*** Data shown ***

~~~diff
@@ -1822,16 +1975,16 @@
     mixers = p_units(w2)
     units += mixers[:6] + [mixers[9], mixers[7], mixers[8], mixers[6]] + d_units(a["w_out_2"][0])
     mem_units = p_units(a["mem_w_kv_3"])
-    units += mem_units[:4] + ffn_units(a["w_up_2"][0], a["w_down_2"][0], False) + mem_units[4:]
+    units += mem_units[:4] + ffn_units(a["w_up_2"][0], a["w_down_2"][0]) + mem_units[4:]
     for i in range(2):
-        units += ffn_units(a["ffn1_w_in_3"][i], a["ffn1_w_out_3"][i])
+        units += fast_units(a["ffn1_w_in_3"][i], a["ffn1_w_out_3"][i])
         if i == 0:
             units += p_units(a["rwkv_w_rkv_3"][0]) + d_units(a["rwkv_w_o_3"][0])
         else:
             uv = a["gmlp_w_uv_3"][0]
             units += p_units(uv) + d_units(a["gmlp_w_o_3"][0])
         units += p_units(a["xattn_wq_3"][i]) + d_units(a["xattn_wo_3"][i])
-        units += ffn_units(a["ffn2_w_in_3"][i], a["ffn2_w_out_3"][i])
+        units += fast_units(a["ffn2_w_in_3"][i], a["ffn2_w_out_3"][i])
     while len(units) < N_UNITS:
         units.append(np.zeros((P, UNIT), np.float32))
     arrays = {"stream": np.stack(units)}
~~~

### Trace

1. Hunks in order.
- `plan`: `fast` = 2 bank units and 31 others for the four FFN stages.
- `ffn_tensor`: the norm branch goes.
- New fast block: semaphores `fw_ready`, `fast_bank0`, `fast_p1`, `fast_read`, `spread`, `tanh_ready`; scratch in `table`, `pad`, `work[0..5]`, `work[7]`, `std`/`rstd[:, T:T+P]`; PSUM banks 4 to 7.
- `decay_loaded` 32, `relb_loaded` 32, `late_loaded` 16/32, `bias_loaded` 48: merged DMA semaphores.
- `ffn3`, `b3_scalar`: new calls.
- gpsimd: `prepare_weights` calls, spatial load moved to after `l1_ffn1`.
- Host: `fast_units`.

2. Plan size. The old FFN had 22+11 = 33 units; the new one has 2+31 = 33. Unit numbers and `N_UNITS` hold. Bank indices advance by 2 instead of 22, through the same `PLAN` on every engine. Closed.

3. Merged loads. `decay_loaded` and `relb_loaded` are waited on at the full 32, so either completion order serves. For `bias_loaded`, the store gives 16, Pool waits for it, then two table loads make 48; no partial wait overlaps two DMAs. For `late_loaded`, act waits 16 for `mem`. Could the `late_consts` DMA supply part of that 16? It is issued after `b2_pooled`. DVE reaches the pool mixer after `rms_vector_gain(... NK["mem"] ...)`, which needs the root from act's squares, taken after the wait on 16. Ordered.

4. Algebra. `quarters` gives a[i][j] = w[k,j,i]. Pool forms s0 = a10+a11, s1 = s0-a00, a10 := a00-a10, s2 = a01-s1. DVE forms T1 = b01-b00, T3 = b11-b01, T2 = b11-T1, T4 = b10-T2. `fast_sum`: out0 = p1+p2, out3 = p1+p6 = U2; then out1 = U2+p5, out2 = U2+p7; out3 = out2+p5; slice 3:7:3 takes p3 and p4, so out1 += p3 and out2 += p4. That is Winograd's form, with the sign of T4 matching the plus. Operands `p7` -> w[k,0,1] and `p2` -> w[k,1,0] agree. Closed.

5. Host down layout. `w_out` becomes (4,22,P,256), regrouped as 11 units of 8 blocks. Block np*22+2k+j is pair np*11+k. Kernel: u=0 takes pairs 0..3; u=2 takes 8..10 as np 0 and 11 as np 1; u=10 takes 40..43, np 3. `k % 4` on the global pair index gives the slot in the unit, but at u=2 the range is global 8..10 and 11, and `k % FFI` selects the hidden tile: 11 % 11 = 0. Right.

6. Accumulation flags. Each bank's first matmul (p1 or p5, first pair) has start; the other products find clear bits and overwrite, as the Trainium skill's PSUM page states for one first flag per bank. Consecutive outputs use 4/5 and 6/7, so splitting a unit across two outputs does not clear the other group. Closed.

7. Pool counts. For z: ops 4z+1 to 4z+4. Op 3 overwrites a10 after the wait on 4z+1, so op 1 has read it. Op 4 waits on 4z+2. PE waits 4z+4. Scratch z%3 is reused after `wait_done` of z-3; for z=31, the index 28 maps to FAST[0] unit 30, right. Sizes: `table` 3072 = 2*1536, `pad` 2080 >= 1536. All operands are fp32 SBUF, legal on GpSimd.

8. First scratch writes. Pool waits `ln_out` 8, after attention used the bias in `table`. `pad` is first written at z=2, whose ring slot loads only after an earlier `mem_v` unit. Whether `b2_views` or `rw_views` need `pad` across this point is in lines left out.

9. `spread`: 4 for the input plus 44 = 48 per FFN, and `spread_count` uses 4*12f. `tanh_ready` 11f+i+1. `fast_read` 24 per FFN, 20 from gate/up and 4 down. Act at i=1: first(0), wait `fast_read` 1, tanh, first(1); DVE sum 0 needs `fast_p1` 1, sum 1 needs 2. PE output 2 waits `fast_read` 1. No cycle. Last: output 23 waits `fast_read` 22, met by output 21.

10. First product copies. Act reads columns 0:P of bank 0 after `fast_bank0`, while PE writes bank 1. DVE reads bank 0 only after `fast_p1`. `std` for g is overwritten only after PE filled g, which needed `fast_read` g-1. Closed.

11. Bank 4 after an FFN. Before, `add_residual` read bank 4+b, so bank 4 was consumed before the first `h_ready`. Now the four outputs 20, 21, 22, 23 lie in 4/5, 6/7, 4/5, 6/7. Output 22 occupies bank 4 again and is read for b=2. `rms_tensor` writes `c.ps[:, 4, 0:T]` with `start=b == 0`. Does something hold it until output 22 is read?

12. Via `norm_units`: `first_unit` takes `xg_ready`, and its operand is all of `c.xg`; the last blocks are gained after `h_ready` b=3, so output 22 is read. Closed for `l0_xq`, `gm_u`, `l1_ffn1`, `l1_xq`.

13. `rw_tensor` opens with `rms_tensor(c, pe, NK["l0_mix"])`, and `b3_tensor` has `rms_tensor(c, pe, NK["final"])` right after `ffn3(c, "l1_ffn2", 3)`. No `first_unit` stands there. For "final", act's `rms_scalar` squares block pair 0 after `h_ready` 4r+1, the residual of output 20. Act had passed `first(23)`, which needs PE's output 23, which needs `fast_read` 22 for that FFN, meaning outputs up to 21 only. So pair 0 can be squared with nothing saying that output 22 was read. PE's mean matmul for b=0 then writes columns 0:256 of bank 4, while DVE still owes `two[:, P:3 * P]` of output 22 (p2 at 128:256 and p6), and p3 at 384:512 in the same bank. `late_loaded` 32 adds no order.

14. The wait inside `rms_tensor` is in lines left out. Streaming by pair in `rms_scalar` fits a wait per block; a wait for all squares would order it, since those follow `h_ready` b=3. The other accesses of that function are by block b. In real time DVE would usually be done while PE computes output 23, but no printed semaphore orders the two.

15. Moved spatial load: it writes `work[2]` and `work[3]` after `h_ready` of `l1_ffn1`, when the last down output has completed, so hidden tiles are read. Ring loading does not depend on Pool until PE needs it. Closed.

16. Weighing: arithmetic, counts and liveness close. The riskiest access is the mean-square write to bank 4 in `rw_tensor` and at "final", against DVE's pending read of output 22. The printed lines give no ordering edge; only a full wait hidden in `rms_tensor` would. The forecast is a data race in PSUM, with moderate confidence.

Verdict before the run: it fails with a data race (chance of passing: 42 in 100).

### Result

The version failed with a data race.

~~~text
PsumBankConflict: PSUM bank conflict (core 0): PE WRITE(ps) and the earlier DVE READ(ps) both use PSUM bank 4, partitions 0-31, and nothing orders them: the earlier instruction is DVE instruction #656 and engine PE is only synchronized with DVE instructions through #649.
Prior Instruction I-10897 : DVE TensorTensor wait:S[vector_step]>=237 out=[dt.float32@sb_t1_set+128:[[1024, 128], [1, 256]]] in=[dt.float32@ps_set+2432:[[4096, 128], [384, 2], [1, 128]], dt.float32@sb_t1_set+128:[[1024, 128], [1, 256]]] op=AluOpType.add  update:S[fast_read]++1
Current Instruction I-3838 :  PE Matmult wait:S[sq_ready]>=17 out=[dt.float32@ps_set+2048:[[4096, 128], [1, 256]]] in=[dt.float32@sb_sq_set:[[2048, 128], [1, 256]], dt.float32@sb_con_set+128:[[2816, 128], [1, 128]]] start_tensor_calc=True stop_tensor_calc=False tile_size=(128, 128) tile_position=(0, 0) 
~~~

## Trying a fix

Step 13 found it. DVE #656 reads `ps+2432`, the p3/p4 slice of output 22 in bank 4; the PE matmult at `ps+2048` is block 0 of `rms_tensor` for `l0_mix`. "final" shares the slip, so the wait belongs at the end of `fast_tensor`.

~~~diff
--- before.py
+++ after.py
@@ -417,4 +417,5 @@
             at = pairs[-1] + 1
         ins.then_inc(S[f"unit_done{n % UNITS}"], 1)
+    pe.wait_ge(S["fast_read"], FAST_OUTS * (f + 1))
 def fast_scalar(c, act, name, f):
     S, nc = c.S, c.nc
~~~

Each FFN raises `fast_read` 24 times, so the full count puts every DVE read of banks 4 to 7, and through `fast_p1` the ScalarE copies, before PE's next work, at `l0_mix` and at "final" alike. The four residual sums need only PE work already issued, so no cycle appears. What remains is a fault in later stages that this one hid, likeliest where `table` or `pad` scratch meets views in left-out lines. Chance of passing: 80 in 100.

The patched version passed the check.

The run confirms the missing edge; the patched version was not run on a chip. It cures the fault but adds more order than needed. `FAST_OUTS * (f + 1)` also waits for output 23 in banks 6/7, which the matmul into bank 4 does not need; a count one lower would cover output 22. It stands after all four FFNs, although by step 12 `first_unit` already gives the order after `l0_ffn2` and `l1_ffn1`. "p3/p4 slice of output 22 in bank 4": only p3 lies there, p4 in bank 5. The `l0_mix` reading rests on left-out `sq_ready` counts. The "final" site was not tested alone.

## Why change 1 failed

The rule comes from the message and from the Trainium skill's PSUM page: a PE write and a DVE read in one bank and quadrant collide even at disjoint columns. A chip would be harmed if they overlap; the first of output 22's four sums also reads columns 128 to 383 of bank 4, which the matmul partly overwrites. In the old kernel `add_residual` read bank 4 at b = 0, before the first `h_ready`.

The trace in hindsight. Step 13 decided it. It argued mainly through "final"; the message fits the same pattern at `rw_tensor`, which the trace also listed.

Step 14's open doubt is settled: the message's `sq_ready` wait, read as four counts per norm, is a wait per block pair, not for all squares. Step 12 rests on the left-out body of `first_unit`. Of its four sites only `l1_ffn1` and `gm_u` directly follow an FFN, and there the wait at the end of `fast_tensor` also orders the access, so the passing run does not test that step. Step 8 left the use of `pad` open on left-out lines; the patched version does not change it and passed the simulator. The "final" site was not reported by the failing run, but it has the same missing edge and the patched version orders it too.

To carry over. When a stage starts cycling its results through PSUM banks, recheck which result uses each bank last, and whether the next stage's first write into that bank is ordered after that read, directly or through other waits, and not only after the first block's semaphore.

*** End of Data shown ***
*** Data shown ***

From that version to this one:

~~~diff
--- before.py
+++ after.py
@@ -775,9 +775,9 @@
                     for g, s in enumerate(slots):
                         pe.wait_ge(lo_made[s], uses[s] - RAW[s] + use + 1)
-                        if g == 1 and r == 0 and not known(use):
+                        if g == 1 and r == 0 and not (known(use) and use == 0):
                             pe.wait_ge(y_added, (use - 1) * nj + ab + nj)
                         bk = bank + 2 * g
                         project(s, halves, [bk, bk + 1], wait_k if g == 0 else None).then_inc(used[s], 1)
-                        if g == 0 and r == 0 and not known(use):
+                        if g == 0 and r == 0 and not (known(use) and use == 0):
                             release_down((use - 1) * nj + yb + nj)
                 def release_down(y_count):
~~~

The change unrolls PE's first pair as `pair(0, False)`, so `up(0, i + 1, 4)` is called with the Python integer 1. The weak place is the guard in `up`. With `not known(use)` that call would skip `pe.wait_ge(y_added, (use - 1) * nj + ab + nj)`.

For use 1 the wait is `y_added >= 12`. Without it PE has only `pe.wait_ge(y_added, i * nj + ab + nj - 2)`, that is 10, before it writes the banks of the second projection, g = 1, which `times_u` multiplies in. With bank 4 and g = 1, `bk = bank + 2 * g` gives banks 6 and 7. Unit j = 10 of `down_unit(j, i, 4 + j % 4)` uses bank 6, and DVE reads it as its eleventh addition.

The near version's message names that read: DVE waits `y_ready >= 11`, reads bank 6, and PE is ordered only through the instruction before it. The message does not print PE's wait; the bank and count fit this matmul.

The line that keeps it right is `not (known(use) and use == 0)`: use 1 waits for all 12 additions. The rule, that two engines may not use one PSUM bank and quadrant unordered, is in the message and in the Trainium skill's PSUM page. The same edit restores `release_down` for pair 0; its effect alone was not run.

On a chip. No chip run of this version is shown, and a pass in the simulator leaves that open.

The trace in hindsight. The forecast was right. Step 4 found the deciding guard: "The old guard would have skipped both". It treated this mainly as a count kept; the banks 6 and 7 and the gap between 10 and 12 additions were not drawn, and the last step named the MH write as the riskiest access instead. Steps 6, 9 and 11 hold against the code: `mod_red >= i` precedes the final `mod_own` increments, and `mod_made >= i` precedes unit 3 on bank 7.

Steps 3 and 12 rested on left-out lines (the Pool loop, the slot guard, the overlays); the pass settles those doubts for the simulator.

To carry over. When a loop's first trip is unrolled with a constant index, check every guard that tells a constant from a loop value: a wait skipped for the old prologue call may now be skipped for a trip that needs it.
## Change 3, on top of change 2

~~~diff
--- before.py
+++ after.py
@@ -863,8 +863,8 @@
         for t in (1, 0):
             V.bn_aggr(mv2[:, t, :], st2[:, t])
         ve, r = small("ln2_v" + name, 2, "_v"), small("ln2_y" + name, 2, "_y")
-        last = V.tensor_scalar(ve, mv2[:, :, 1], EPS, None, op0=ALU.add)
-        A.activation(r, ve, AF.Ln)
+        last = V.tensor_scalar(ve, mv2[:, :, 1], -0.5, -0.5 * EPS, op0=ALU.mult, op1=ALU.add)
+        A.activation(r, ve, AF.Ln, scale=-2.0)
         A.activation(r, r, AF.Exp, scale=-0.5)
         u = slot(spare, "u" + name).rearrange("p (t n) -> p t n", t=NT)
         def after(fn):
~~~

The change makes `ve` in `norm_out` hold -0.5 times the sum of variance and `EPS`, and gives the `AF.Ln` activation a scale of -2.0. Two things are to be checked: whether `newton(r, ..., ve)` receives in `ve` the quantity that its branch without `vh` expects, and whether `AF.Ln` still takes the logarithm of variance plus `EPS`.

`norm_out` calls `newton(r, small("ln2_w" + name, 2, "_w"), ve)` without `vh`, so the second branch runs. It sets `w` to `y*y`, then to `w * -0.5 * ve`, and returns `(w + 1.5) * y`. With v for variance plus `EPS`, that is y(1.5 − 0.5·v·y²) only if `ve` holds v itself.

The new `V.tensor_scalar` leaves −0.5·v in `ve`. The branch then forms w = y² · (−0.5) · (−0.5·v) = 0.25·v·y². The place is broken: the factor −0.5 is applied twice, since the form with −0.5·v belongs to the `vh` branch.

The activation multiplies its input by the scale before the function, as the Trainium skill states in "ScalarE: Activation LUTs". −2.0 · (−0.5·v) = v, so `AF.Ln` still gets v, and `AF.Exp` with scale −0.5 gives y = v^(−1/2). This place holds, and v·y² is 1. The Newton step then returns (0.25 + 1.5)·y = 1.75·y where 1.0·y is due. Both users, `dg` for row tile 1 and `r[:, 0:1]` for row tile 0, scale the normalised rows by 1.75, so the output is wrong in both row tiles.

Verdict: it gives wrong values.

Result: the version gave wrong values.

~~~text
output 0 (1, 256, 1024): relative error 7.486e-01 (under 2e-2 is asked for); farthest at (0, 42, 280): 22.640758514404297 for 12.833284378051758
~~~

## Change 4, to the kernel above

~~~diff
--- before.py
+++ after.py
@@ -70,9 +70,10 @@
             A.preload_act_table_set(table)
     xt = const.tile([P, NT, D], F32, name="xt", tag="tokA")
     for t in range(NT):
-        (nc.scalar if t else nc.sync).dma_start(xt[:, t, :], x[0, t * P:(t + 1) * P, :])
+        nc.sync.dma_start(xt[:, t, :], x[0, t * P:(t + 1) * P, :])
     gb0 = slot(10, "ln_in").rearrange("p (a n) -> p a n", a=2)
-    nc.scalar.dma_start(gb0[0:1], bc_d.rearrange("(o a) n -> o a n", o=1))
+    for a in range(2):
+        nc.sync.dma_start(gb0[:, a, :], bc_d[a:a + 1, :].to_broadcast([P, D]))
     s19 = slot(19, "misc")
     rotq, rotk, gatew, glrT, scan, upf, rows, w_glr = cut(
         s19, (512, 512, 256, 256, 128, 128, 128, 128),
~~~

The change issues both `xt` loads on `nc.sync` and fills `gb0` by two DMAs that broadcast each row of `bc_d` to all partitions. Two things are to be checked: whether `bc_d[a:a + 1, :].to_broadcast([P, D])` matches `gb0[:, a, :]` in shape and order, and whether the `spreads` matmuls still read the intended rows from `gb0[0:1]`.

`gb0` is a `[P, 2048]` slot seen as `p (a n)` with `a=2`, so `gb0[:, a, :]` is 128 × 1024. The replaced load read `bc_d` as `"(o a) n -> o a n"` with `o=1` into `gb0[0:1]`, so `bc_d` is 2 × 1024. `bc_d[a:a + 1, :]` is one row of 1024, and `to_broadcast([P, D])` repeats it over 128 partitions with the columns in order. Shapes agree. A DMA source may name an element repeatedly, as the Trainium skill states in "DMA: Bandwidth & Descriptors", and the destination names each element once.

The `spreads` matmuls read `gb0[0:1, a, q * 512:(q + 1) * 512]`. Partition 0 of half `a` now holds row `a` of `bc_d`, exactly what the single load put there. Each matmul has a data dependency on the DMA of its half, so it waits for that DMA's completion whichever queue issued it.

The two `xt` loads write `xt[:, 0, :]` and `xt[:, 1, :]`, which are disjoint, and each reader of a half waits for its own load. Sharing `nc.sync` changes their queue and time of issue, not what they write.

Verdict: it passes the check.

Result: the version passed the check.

*** End of Data shown ***
*** Data shown ***

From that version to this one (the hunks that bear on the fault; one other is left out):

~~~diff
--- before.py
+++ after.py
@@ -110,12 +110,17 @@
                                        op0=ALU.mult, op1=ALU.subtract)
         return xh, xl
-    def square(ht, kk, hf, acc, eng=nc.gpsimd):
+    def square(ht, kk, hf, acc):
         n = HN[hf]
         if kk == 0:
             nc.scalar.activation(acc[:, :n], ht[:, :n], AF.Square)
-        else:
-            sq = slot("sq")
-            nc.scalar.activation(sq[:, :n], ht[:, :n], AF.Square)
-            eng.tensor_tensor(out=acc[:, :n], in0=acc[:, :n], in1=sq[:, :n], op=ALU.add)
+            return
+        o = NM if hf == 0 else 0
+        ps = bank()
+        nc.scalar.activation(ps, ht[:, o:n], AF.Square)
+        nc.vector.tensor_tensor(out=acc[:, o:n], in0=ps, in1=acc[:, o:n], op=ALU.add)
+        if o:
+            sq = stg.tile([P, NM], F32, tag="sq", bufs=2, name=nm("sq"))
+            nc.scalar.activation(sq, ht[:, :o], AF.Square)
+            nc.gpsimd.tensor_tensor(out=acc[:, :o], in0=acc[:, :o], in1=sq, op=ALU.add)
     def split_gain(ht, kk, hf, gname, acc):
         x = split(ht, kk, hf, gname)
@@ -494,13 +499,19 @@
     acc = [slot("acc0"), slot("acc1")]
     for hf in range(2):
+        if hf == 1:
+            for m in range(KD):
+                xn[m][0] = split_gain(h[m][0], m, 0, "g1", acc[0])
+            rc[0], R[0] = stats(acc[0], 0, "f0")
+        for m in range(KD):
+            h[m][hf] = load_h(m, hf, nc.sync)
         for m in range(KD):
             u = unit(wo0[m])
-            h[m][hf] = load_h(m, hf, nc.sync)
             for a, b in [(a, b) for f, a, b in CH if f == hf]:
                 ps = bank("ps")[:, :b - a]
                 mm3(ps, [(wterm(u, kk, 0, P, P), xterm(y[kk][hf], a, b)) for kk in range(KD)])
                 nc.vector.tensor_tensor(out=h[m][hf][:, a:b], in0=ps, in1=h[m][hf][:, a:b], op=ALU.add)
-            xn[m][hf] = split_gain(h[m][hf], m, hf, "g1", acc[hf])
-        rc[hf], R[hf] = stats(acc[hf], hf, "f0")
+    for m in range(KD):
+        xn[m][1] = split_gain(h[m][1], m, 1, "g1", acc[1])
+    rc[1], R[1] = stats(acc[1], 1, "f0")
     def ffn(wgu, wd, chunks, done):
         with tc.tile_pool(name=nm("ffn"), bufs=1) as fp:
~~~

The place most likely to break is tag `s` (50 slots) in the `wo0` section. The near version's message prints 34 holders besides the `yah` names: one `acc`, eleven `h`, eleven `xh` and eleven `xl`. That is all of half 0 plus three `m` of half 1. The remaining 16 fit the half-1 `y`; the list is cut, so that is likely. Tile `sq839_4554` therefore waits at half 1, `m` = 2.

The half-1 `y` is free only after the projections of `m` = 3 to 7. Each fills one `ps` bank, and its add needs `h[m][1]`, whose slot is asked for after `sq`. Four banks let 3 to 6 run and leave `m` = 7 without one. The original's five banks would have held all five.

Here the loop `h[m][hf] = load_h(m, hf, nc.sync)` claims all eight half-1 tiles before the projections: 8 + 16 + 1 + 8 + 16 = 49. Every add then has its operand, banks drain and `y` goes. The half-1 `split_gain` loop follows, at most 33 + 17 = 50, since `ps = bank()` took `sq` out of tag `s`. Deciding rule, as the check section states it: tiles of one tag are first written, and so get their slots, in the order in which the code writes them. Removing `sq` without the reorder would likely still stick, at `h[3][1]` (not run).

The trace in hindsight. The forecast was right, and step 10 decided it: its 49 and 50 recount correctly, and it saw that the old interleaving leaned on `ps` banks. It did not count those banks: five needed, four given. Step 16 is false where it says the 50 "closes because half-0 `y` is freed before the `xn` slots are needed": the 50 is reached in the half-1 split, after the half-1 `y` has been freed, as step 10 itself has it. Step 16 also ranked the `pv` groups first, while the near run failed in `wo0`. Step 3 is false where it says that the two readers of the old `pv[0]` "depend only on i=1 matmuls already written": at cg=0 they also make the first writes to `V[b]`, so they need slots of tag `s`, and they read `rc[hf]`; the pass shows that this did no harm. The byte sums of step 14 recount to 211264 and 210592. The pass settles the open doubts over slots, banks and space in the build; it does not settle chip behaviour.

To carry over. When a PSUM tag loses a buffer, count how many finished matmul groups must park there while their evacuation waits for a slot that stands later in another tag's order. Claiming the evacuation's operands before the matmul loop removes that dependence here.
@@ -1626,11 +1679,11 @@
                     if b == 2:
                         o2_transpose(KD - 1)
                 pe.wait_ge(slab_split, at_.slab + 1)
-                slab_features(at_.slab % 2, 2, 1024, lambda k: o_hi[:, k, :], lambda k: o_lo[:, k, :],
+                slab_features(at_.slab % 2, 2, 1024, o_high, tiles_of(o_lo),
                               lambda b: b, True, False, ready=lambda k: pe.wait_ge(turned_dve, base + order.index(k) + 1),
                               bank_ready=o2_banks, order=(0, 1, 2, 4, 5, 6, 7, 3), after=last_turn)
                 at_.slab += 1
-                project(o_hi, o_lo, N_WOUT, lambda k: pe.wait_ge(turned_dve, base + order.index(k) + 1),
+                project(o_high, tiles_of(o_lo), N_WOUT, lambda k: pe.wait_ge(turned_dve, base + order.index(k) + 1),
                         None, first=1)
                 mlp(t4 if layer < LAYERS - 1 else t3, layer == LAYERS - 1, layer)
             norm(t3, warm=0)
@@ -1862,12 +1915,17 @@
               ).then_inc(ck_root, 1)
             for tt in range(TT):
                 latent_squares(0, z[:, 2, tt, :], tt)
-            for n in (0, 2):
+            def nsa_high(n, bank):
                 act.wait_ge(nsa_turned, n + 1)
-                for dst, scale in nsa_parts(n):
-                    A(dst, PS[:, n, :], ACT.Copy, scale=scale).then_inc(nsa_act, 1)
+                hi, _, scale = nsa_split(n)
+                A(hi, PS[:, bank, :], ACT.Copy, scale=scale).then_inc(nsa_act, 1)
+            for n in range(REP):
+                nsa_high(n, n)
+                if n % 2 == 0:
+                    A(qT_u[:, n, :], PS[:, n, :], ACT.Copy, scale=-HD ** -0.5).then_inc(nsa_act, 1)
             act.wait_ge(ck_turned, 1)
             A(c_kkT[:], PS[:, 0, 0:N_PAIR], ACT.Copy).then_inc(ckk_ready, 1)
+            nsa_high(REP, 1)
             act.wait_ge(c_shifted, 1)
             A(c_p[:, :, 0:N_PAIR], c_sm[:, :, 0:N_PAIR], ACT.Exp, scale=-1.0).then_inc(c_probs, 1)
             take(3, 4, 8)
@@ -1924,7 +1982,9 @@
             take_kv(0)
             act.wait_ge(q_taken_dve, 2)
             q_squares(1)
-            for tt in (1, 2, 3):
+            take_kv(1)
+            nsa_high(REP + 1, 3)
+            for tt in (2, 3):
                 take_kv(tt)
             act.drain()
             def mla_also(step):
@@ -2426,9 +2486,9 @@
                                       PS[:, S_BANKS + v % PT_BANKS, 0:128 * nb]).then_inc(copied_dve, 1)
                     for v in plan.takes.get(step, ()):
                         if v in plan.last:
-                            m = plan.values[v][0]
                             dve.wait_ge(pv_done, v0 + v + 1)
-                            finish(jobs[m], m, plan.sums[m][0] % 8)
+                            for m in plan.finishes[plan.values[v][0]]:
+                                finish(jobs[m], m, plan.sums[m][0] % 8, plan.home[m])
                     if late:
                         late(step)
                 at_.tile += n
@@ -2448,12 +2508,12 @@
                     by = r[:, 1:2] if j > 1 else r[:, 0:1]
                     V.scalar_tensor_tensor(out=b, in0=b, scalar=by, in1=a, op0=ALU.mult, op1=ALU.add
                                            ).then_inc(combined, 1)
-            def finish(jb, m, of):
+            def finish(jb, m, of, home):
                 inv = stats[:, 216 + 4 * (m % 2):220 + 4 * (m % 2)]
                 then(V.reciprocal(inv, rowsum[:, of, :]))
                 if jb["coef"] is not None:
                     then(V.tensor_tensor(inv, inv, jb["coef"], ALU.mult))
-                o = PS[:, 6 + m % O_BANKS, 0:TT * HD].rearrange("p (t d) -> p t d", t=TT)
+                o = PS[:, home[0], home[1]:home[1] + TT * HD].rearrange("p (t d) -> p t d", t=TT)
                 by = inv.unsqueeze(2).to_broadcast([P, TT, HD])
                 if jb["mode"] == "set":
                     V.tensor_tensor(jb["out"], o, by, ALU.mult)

*** End of Data shown ***

◆ Exercise brief
From the data above, return every line from the line that has "four FFN stages." up to and including the line that has "2. Plan size.", exactly.

◆ Finished exercise
- `plan`: `fast` = 2 bank units and 31 others for the four FFN stages.
- `ffn_tensor`: the norm branch goes.
- New fast block: semaphores `fw_ready`, `fast_bank0`, `fast_p1`, `fast_read`, `spread`, `tanh_ready`; scratch in `table`, `pad`, `work[0..5]`, `work[7]`, `std`/`rstd[:, T:T+P]`; PSUM banks 4 to 7.
- `decay_loaded` 32, `relb_loaded` 32, `late_loaded` 16/32, `bias_loaded` 48: merged DMA semaphores.
- `ffn3`, `b3_scalar`: new calls.
- gpsimd: `prepare_weights` calls, spatial load moved to after `l1_ffn1`.
- Host: `fast_units`.

2. Plan size. The old FFN had 22+11 = 33 units; the new one has 2+31 = 33. Unit numbers and `N_UNITS` hold. Bank indices advance by 2 instead of 22, through the same `PLAN` on every engine. Closed.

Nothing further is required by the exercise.